#### [TASK BRIEF]
Your job with the data below is to output exactly the lines from the one holding "nl = len(LEVELS)" down to the one holding "else 2) * step)", both included, and no others.

++++++++

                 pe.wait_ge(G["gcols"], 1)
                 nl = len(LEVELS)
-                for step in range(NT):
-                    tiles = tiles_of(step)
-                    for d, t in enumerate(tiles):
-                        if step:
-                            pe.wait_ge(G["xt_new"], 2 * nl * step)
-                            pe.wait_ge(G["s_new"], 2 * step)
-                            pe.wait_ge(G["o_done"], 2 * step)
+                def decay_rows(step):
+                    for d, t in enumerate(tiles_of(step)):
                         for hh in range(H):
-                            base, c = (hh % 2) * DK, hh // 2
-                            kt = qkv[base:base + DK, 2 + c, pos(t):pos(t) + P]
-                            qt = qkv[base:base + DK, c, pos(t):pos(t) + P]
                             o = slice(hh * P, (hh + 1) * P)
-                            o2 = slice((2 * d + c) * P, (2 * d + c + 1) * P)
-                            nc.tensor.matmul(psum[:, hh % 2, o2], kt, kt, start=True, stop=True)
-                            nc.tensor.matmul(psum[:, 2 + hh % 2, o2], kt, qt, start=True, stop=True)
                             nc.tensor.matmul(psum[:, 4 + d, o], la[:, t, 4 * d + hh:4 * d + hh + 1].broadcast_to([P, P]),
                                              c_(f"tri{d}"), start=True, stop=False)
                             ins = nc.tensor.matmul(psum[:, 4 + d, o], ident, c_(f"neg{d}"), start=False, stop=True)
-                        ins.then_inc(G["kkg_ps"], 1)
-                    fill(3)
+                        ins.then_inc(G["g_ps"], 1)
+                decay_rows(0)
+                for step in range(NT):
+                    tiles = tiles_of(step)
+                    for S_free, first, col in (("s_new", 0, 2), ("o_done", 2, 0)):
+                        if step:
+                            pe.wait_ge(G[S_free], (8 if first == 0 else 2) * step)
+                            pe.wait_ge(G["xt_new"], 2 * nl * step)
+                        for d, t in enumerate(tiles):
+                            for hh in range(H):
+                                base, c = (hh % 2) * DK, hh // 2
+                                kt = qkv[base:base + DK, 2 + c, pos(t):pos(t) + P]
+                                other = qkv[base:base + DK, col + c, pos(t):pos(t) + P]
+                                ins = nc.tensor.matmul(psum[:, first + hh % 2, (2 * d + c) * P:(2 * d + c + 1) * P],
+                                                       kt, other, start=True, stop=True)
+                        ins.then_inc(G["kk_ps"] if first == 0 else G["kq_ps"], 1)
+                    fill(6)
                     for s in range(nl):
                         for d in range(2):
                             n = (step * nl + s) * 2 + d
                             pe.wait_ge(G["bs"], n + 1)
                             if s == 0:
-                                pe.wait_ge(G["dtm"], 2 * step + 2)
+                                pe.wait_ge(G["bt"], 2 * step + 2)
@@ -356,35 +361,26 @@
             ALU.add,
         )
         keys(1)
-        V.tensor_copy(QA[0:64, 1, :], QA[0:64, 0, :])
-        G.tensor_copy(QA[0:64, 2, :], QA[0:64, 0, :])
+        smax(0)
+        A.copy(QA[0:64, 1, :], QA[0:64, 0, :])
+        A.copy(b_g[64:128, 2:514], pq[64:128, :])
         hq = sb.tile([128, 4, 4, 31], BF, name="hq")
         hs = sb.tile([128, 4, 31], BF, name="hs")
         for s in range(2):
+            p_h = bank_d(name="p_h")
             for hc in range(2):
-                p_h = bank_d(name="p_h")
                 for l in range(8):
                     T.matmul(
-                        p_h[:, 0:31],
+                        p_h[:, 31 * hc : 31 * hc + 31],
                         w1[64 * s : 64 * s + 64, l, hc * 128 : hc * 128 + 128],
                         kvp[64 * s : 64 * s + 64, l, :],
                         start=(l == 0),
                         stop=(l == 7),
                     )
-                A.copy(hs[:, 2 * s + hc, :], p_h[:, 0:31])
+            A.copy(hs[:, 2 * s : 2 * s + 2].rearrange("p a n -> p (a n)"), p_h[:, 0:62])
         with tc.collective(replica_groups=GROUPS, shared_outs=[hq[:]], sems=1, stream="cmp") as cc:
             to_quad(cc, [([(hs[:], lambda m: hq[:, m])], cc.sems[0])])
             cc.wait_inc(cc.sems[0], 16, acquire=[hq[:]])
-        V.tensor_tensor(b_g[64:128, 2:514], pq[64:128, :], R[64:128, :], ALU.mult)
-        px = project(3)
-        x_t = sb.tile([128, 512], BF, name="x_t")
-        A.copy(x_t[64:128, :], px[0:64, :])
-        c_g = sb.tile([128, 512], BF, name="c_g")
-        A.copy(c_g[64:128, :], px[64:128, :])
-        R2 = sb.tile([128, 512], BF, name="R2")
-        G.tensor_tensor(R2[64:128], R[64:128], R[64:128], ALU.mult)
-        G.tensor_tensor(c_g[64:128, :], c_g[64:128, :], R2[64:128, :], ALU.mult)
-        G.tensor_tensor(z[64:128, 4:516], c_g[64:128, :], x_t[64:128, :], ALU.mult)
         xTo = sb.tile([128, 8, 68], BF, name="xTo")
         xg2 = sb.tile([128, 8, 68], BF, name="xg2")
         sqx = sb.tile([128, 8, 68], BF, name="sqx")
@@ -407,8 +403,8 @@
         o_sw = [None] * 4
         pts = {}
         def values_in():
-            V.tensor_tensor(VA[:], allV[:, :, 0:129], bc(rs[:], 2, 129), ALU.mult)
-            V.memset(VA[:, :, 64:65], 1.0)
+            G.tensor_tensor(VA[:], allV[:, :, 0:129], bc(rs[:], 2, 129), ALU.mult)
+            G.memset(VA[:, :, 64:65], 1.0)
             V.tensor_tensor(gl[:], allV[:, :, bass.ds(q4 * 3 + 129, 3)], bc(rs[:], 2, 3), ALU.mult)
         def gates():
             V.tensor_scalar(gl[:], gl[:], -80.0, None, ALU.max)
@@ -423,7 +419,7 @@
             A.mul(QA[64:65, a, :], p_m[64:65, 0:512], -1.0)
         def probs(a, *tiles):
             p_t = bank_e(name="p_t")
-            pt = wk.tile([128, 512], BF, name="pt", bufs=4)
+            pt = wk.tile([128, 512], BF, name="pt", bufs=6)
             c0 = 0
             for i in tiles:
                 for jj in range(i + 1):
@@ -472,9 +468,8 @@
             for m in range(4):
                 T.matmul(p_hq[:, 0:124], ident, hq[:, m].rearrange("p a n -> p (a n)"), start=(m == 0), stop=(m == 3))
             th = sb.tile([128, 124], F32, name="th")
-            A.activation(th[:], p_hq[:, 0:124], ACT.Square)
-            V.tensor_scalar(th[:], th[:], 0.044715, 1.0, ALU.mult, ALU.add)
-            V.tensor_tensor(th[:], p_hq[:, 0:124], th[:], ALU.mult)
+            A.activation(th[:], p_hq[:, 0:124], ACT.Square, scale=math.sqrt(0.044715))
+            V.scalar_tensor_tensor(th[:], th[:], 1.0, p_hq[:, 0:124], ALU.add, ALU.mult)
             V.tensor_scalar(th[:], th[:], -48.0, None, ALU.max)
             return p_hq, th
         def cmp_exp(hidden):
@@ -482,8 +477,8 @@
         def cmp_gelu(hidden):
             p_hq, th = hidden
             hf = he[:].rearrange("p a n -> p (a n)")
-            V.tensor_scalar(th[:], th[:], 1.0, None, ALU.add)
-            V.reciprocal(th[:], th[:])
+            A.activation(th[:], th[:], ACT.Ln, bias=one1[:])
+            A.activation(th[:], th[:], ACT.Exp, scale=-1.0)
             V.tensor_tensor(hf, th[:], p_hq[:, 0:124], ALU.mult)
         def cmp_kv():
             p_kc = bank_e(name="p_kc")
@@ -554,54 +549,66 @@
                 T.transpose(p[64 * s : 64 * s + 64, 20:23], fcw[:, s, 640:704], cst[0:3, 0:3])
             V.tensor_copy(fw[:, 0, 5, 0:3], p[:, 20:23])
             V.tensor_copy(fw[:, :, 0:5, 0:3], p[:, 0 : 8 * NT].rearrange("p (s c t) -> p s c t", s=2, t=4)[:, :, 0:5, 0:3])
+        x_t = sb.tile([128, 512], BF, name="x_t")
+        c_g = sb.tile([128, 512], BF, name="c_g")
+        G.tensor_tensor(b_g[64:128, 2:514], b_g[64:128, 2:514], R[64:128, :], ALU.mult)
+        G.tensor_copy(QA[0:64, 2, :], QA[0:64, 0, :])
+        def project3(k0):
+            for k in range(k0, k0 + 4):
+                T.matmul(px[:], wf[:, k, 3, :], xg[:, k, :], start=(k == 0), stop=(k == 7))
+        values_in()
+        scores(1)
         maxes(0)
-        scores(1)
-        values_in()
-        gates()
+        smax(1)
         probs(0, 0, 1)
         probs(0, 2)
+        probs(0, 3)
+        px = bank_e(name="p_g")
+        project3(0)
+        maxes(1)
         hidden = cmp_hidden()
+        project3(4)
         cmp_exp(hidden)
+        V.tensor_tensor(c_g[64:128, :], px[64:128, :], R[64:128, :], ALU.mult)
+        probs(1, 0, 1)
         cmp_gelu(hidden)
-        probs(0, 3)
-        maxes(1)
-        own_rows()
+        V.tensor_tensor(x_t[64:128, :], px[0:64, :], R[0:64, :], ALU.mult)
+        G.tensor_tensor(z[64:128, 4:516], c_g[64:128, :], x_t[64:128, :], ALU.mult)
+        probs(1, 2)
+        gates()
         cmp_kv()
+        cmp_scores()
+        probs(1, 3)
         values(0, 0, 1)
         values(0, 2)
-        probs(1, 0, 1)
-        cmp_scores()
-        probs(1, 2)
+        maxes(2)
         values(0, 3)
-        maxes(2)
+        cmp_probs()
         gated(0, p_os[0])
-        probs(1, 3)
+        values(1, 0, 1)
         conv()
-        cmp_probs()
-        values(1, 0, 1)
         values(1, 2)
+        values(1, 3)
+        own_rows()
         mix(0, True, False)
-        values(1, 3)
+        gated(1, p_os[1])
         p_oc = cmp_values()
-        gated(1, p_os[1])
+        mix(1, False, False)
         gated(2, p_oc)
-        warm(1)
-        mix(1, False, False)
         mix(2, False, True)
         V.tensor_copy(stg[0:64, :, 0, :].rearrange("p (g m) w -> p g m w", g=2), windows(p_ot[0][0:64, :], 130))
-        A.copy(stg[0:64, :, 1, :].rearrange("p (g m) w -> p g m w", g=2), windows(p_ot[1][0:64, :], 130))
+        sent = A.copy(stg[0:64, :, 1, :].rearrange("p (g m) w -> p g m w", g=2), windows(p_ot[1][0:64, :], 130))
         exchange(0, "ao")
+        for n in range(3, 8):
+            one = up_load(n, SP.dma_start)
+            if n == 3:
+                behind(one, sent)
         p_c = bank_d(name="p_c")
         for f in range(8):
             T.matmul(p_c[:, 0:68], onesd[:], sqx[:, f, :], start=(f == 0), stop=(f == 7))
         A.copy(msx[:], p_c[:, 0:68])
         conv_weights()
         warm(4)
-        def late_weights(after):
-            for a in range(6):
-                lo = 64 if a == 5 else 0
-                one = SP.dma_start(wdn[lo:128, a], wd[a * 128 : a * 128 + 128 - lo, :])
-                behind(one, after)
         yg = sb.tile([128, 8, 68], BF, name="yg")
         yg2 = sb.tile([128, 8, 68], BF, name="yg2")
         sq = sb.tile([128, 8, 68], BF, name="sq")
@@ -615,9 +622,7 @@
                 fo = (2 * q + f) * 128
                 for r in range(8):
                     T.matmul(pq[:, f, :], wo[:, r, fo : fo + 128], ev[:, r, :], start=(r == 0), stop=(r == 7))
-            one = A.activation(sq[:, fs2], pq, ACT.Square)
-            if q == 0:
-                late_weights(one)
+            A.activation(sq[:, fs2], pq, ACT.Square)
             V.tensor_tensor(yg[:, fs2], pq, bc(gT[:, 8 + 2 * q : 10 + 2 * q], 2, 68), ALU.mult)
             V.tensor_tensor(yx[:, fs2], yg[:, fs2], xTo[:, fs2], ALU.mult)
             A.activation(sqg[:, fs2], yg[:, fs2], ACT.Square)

++++++++

#### [OUTPUT OF THE TASK]
                 nl = len(LEVELS)
-                for step in range(NT):
-                    tiles = tiles_of(step)
-                    for d, t in enumerate(tiles):
-                        if step:
-                            pe.wait_ge(G["xt_new"], 2 * nl * step)
-                            pe.wait_ge(G["s_new"], 2 * step)
-                            pe.wait_ge(G["o_done"], 2 * step)
+                def decay_rows(step):
+                    for d, t in enumerate(tiles_of(step)):
                         for hh in range(H):
-                            base, c = (hh % 2) * DK, hh // 2
-                            kt = qkv[base:base + DK, 2 + c, pos(t):pos(t) + P]
-                            qt = qkv[base:base + DK, c, pos(t):pos(t) + P]
                             o = slice(hh * P, (hh + 1) * P)
-                            o2 = slice((2 * d + c) * P, (2 * d + c + 1) * P)
-                            nc.tensor.matmul(psum[:, hh % 2, o2], kt, kt, start=True, stop=True)
-                            nc.tensor.matmul(psum[:, 2 + hh % 2, o2], kt, qt, start=True, stop=True)
                             nc.tensor.matmul(psum[:, 4 + d, o], la[:, t, 4 * d + hh:4 * d + hh + 1].broadcast_to([P, P]),
                                              c_(f"tri{d}"), start=True, stop=False)
                             ins = nc.tensor.matmul(psum[:, 4 + d, o], ident, c_(f"neg{d}"), start=False, stop=True)
-                        ins.then_inc(G["kkg_ps"], 1)
-                    fill(3)
+                        ins.then_inc(G["g_ps"], 1)
+                decay_rows(0)
+                for step in range(NT):
+                    tiles = tiles_of(step)
+                    for S_free, first, col in (("s_new", 0, 2), ("o_done", 2, 0)):
+                        if step:
+                            pe.wait_ge(G[S_free], (8 if first == 0 else 2) * step)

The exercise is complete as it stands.